### TASK REQUIREMENTS
Each entry that follows needs to be written out exactly, with nothing left out.

[Collected data entries]
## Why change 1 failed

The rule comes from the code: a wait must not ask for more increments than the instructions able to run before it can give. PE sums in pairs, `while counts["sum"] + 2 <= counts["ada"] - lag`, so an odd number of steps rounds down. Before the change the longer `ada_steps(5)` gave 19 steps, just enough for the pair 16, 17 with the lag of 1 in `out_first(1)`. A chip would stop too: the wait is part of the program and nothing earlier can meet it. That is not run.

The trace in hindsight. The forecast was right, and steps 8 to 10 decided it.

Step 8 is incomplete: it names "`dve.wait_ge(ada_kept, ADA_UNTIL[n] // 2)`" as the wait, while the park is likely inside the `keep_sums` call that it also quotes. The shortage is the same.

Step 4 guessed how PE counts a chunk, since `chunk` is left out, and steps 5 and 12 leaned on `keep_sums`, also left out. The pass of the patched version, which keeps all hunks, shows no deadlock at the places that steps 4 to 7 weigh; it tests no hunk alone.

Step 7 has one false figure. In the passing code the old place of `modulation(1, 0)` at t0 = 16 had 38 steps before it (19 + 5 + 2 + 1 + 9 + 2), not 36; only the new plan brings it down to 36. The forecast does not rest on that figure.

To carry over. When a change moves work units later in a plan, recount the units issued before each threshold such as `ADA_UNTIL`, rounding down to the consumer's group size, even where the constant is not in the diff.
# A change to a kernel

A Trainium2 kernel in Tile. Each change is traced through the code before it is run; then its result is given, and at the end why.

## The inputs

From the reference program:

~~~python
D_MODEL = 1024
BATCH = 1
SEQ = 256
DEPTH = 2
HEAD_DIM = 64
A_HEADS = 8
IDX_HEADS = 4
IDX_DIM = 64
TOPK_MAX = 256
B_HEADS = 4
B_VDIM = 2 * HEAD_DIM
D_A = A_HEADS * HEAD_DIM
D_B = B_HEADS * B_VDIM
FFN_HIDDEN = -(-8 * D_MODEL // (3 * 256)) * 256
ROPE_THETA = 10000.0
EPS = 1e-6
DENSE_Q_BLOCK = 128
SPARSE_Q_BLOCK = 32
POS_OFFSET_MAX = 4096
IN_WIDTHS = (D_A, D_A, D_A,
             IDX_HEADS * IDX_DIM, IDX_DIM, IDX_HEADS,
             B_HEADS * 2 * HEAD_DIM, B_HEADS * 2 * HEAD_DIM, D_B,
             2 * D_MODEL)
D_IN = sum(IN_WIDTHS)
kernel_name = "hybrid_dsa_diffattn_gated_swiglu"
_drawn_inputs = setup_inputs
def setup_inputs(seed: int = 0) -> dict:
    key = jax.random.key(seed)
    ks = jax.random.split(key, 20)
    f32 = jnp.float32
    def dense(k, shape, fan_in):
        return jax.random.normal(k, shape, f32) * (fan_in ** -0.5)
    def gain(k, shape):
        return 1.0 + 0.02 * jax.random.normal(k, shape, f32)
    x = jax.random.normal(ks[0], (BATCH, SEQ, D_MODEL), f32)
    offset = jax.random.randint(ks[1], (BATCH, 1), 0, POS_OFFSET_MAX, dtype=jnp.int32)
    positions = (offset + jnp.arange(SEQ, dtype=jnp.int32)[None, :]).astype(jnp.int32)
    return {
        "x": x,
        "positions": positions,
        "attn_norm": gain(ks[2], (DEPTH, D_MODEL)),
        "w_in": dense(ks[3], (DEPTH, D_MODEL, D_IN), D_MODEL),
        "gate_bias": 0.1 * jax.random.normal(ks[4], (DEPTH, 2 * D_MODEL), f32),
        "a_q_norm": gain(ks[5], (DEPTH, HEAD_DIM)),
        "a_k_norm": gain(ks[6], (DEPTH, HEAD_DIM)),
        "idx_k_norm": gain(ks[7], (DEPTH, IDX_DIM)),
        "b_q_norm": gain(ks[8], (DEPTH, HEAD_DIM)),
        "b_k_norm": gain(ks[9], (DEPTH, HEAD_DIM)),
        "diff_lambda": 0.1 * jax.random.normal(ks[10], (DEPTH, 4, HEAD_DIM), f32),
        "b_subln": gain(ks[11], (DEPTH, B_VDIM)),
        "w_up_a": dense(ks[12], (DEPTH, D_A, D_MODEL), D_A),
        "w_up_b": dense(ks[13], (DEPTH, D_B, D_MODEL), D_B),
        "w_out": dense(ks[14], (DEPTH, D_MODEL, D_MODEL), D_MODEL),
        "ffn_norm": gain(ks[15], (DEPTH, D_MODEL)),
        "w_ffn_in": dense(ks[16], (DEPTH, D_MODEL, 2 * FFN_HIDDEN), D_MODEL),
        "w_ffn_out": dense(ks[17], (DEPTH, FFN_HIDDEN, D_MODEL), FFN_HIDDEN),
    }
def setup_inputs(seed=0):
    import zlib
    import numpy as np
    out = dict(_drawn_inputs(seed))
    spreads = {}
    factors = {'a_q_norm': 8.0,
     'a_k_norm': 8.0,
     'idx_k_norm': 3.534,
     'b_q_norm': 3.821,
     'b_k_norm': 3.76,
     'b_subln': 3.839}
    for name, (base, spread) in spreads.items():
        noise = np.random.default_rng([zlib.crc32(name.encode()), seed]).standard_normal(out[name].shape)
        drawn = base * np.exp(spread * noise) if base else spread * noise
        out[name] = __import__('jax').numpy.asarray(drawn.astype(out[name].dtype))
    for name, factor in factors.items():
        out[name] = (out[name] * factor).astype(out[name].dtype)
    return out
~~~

### RESULT OF THIS EXERCISE
## Why change 1 failed

The rule comes from the code: a wait must not ask for more increments than the instructions able to run before it can give. PE sums in pairs, `while counts["sum"] + 2 <= counts["ada"] - lag`, so an odd number of steps rounds down. Before the change the longer `ada_steps(5)` gave 19 steps, just enough for the pair 16, 17 with the lag of 1 in `out_first(1)`. A chip would stop too: the wait is part of the program and nothing earlier can meet it. That is not run.

The trace in hindsight. The forecast was right, and steps 8 to 10 decided it.

Step 8 is incomplete: it names "`dve.wait_ge(ada_kept, ADA_UNTIL[n] // 2)`" as the wait, while the park is likely inside the `keep_sums` call that it also quotes. The shortage is the same.

Step 4 guessed how PE counts a chunk, since `chunk` is left out, and steps 5 and 12 leaned on `keep_sums`, also left out. The pass of the patched version, which keeps all hunks, shows no deadlock at the places that steps 4 to 7 weigh; it tests no hunk alone.

Step 7 has one false figure. In the passing code the old place of `modulation(1, 0)` at t0 = 16 had 38 steps before it (19 + 5 + 2 + 1 + 9 + 2), not 36; only the new plan brings it down to 36. The forecast does not rest on that figure.

To carry over. When a change moves work units later in a plan, recount the units issued before each threshold such as `ADA_UNTIL`, rounding down to the consumer's group size, even where the constant is not in the diff.
# A change to a kernel

A Trainium2 kernel in Tile. Each change is traced through the code before it is run; then its result is given, and at the end why.

## The inputs

From the reference program:

~~~python
D_MODEL = 1024
BATCH = 1
SEQ = 256
DEPTH = 2
HEAD_DIM = 64
A_HEADS = 8
IDX_HEADS = 4
IDX_DIM = 64
TOPK_MAX = 256
B_HEADS = 4
B_VDIM = 2 * HEAD_DIM
D_A = A_HEADS * HEAD_DIM
D_B = B_HEADS * B_VDIM
FFN_HIDDEN = -(-8 * D_MODEL // (3 * 256)) * 256
ROPE_THETA = 10000.0
EPS = 1e-6
DENSE_Q_BLOCK = 128
SPARSE_Q_BLOCK = 32
POS_OFFSET_MAX = 4096
IN_WIDTHS = (D_A, D_A, D_A,
             IDX_HEADS * IDX_DIM, IDX_DIM, IDX_HEADS,
             B_HEADS * 2 * HEAD_DIM, B_HEADS * 2 * HEAD_DIM, D_B,
             2 * D_MODEL)
D_IN = sum(IN_WIDTHS)
kernel_name = "hybrid_dsa_diffattn_gated_swiglu"
_drawn_inputs = setup_inputs
def setup_inputs(seed: int = 0) -> dict:
    key = jax.random.key(seed)
    ks = jax.random.split(key, 20)
    f32 = jnp.float32
    def dense(k, shape, fan_in):
        return jax.random.normal(k, shape, f32) * (fan_in ** -0.5)
    def gain(k, shape):
        return 1.0 + 0.02 * jax.random.normal(k, shape, f32)
    x = jax.random.normal(ks[0], (BATCH, SEQ, D_MODEL), f32)
    offset = jax.random.randint(ks[1], (BATCH, 1), 0, POS_OFFSET_MAX, dtype=jnp.int32)
    positions = (offset + jnp.arange(SEQ, dtype=jnp.int32)[None, :]).astype(jnp.int32)
    return {
        "x": x,
        "positions": positions,
        "attn_norm": gain(ks[2], (DEPTH, D_MODEL)),
        "w_in": dense(ks[3], (DEPTH, D_MODEL, D_IN), D_MODEL),
        "gate_bias": 0.1 * jax.random.normal(ks[4], (DEPTH, 2 * D_MODEL), f32),
        "a_q_norm": gain(ks[5], (DEPTH, HEAD_DIM)),
        "a_k_norm": gain(ks[6], (DEPTH, HEAD_DIM)),
        "idx_k_norm": gain(ks[7], (DEPTH, IDX_DIM)),
        "b_q_norm": gain(ks[8], (DEPTH, HEAD_DIM)),
        "b_k_norm": gain(ks[9], (DEPTH, HEAD_DIM)),
        "diff_lambda": 0.1 * jax.random.normal(ks[10], (DEPTH, 4, HEAD_DIM), f32),
        "b_subln": gain(ks[11], (DEPTH, B_VDIM)),
        "w_up_a": dense(ks[12], (DEPTH, D_A, D_MODEL), D_A),
        "w_up_b": dense(ks[13], (DEPTH, D_B, D_MODEL), D_B),
        "w_out": dense(ks[14], (DEPTH, D_MODEL, D_MODEL), D_MODEL),
        "ffn_norm": gain(ks[15], (DEPTH, D_MODEL)),
        "w_ffn_in": dense(ks[16], (DEPTH, D_MODEL, 2 * FFN_HIDDEN), D_MODEL),
        "w_ffn_out": dense(ks[17], (DEPTH, FFN_HIDDEN, D_MODEL), FFN_HIDDEN),
    }
def setup_inputs(seed=0):
    import zlib
    import numpy as np
    out = dict(_drawn_inputs(seed))
    spreads = {}
    factors = {'a_q_norm': 8.0,
     'a_k_norm': 8.0,
     'idx_k_norm': 3.534,
     'b_q_norm': 3.821,
     'b_k_norm': 3.76,
     'b_subln': 3.839}
    for name, (base, spread) in spreads.items():
        noise = np.random.default_rng([zlib.crc32(name.encode()), seed]).standard_normal(out[name].shape)
        drawn = base * np.exp(spread * noise) if base else spread * noise
        out[name] = __import__('jax').numpy.asarray(drawn.astype(out[name].dtype))
    for name, factor in factors.items():
        out[name] = (out[name] * factor).astype(out[name].dtype)
    return out
~~~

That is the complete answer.